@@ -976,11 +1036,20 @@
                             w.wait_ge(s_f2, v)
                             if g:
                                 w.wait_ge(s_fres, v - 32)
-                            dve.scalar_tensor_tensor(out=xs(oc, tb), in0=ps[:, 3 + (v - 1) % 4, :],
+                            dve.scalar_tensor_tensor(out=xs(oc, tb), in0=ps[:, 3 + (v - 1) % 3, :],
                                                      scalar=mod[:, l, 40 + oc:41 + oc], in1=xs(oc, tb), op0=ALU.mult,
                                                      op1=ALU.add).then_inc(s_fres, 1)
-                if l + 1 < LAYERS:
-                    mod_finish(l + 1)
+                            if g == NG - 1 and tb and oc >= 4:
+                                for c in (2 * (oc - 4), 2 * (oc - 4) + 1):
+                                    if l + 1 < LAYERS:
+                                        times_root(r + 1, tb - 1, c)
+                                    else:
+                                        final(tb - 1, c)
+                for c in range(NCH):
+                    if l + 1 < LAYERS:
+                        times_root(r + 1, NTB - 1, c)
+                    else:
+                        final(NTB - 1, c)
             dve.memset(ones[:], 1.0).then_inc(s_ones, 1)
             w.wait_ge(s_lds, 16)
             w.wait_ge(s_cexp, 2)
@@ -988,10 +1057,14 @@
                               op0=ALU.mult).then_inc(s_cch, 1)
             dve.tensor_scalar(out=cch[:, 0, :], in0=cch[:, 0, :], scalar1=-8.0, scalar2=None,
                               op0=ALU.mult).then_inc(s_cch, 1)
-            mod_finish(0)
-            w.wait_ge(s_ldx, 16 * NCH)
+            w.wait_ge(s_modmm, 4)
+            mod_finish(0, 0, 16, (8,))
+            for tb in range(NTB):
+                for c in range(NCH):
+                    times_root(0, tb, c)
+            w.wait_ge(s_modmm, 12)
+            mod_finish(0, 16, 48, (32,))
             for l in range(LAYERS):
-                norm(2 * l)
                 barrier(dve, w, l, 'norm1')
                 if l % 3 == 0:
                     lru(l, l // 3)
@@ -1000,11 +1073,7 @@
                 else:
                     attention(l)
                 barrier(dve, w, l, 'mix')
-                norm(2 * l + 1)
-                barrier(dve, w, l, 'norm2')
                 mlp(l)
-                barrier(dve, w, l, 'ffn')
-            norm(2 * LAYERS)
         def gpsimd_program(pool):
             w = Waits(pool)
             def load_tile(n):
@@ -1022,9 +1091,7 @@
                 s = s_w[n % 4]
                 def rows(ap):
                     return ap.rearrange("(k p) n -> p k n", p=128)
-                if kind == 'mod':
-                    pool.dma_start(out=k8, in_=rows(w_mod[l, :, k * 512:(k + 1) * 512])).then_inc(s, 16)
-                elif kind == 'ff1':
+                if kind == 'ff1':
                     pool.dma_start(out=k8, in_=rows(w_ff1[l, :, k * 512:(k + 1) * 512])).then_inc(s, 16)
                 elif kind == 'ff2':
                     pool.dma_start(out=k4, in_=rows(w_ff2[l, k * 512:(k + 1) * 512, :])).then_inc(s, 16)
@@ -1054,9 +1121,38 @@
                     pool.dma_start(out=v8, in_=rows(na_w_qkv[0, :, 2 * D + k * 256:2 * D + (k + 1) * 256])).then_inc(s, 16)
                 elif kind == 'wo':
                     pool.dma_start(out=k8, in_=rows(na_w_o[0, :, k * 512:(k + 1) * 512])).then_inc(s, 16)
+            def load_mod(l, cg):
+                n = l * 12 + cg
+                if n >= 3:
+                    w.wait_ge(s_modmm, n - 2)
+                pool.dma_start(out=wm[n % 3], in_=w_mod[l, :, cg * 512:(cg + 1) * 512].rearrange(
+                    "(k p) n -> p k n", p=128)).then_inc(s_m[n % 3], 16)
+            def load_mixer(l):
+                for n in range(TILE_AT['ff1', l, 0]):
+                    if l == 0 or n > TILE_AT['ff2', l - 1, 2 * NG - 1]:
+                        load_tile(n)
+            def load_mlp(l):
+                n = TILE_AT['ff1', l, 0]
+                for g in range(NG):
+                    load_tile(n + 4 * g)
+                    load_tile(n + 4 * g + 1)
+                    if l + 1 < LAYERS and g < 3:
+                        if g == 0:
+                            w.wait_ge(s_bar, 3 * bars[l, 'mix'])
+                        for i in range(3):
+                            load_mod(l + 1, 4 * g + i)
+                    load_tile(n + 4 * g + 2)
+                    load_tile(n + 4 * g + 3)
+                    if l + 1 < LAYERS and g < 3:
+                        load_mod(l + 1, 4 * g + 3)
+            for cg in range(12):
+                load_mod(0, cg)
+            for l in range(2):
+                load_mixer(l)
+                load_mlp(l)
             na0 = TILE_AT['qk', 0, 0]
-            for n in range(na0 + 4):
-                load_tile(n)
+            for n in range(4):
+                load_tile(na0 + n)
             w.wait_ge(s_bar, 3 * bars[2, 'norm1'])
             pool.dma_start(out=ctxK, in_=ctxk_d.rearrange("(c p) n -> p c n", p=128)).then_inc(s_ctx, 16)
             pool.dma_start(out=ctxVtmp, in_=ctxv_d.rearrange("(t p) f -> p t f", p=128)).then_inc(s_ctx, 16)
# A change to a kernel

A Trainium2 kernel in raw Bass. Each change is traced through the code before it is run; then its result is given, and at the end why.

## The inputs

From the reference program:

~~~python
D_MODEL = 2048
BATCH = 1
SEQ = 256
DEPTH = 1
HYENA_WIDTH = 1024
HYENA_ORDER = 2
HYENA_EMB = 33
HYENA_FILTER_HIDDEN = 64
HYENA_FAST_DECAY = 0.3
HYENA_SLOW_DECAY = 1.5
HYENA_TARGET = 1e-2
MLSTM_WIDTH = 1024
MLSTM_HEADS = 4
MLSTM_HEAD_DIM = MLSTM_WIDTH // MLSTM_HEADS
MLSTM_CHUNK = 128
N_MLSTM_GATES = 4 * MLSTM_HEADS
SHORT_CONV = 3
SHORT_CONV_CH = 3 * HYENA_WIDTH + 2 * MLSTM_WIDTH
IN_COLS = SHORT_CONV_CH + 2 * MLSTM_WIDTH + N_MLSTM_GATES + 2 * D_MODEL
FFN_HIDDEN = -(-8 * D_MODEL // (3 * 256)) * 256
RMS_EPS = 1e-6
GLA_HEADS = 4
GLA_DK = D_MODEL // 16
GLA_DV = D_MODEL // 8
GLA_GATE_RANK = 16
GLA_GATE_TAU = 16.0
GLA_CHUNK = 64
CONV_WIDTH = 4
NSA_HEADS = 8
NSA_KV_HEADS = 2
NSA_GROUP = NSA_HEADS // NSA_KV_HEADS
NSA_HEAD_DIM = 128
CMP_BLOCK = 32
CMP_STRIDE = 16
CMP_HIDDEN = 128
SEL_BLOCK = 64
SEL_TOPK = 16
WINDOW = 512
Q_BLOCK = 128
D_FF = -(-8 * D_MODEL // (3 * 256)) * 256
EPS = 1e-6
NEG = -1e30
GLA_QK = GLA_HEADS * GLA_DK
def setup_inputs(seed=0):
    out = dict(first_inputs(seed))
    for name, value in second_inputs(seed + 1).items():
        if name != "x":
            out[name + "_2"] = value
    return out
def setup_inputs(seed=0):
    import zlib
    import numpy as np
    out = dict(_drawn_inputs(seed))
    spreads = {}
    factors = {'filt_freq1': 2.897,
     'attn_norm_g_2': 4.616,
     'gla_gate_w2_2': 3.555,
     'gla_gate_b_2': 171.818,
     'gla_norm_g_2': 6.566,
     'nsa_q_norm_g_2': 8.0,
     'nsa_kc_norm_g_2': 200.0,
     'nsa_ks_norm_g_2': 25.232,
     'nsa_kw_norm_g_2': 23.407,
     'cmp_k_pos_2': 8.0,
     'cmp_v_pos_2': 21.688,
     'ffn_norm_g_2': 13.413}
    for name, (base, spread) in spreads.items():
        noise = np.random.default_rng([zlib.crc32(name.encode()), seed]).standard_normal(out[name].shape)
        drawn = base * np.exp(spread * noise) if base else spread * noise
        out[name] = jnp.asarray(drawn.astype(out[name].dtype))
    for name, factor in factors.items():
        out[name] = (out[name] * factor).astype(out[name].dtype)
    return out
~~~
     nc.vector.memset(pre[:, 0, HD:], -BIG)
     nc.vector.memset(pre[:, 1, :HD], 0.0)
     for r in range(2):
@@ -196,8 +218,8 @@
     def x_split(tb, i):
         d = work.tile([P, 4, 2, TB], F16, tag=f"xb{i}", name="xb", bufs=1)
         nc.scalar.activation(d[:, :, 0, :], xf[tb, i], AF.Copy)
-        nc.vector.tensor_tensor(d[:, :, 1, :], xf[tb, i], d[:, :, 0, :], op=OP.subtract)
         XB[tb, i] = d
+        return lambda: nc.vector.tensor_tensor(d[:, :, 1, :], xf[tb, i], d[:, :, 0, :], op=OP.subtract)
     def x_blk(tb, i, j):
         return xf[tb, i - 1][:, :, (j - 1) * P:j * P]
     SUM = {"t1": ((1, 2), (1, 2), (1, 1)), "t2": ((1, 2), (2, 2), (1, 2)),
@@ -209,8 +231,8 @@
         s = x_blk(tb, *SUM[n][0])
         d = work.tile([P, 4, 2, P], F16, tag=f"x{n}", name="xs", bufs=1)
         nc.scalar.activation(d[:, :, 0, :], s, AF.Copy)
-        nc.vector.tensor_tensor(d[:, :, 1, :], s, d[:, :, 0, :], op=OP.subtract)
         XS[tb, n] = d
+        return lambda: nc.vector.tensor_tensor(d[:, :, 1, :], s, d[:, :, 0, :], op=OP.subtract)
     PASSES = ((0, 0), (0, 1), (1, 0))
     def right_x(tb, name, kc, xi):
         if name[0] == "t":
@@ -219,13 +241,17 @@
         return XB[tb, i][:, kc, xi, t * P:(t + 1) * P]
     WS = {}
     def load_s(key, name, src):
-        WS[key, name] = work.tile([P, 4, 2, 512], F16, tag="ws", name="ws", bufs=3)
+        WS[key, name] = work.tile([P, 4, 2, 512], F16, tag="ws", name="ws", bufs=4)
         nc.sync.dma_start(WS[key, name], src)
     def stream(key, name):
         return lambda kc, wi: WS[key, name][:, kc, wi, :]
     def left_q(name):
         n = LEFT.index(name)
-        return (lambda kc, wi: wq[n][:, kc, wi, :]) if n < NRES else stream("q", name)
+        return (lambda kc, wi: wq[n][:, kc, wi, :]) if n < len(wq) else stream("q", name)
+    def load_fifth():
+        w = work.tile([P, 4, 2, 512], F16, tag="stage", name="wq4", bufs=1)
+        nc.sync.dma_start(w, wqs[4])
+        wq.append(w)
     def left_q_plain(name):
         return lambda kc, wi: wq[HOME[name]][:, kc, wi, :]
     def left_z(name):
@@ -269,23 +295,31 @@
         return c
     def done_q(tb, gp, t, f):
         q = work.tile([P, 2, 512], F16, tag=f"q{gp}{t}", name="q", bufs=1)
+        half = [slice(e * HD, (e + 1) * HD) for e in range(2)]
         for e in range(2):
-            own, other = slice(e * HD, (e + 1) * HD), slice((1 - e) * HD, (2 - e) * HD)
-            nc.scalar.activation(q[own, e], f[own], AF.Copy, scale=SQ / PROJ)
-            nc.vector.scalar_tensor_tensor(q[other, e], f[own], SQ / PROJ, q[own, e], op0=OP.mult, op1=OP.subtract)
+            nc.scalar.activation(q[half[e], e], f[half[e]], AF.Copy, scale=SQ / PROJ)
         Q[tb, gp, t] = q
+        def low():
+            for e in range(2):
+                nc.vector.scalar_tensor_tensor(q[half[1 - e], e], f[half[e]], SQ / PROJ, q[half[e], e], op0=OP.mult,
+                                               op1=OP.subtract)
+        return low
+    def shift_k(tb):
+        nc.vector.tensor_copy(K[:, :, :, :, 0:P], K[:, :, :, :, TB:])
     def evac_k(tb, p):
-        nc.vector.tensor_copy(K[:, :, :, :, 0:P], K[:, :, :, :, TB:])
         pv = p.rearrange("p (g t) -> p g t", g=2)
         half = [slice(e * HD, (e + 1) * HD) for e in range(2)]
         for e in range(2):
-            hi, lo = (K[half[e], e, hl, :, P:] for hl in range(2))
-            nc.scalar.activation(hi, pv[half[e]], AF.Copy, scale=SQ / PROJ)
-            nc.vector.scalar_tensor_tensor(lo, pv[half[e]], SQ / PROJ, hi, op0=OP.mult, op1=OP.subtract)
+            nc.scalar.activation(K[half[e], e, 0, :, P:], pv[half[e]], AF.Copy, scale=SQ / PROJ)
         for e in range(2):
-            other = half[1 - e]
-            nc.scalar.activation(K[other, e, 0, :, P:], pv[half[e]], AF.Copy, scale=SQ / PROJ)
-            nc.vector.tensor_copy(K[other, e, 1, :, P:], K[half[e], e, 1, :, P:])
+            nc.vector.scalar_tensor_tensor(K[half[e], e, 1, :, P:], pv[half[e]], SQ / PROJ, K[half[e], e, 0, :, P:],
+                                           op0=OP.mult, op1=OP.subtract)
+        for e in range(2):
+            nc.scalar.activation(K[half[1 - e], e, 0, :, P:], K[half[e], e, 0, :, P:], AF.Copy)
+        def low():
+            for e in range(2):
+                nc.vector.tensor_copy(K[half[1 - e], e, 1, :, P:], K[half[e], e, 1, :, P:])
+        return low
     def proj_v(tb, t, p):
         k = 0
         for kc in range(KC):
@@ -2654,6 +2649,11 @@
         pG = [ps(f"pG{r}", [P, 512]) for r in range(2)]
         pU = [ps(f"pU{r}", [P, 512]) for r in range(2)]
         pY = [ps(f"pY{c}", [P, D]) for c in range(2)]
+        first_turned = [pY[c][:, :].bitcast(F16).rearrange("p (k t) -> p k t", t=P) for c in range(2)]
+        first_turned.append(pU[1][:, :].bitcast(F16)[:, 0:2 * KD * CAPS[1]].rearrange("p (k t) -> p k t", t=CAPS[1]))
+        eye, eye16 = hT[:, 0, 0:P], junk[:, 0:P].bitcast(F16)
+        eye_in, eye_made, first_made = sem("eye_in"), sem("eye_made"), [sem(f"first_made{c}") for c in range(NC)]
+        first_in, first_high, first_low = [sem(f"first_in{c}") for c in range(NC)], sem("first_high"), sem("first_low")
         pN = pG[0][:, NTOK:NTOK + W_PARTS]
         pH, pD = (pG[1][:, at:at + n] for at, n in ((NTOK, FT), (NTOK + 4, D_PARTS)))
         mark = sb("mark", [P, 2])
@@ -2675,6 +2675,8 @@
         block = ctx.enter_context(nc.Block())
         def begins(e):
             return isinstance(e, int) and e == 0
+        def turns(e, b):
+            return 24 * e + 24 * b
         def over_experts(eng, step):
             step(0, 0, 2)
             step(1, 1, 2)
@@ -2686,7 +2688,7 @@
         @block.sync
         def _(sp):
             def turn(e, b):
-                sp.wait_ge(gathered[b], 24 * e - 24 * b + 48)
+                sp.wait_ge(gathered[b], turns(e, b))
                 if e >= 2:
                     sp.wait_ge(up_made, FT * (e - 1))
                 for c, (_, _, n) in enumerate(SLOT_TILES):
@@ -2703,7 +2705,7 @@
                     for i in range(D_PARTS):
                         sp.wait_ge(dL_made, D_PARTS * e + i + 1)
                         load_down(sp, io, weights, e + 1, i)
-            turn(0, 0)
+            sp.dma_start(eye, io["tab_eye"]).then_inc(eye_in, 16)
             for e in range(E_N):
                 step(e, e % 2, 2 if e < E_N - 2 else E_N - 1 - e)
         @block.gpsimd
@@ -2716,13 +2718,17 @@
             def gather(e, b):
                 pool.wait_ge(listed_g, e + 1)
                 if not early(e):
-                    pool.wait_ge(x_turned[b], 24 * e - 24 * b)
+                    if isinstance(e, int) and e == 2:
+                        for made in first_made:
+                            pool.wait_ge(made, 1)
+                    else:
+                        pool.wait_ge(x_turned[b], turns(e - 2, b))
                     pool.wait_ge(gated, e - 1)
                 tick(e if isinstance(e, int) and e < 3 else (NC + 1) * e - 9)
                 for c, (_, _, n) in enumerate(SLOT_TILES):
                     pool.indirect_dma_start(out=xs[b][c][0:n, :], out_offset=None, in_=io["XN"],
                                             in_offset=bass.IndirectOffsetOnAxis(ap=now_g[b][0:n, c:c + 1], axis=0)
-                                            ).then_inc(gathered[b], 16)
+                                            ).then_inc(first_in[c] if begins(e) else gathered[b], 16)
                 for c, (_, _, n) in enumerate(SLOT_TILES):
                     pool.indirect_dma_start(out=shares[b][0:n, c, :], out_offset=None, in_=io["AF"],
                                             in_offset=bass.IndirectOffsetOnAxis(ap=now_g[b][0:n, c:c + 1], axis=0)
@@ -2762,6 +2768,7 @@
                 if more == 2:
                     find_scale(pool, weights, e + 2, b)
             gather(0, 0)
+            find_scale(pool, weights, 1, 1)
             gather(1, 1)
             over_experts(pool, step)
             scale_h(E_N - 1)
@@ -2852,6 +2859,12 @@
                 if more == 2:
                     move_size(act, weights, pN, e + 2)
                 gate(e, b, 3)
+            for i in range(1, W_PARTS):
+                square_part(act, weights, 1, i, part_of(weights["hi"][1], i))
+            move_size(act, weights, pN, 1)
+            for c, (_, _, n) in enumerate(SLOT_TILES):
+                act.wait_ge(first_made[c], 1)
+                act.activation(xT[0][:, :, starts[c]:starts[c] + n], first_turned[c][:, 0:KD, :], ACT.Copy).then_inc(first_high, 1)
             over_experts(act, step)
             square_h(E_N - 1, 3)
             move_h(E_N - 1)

* _Exercise brief_
One stretch of the lines above is wanted, from the line that contains "n in range(na0" through the line that contains "HYENA_EMB = 33". Output it exactly.

* _Finished exercise_
-            for n in range(na0 + 4):
-                load_tile(n)
+            for n in range(4):
+                load_tile(na0 + n)
             w.wait_ge(s_bar, 3 * bars[2, 'norm1'])
             pool.dma_start(out=ctxK, in_=ctxk_d.rearrange("(c p) n -> p c n", p=128)).then_inc(s_ctx, 16)
             pool.dma_start(out=ctxVtmp, in_=ctxv_d.rearrange("(t p) f -> p t f", p=128)).then_inc(s_ctx, 16)
# A change to a kernel

A Trainium2 kernel in raw Bass. Each change is traced through the code before it is run; then its result is given, and at the end why.

## The inputs

From the reference program:

~~~python
D_MODEL = 2048
BATCH = 1
SEQ = 256
DEPTH = 1
HYENA_WIDTH = 1024
HYENA_ORDER = 2
HYENA_EMB = 33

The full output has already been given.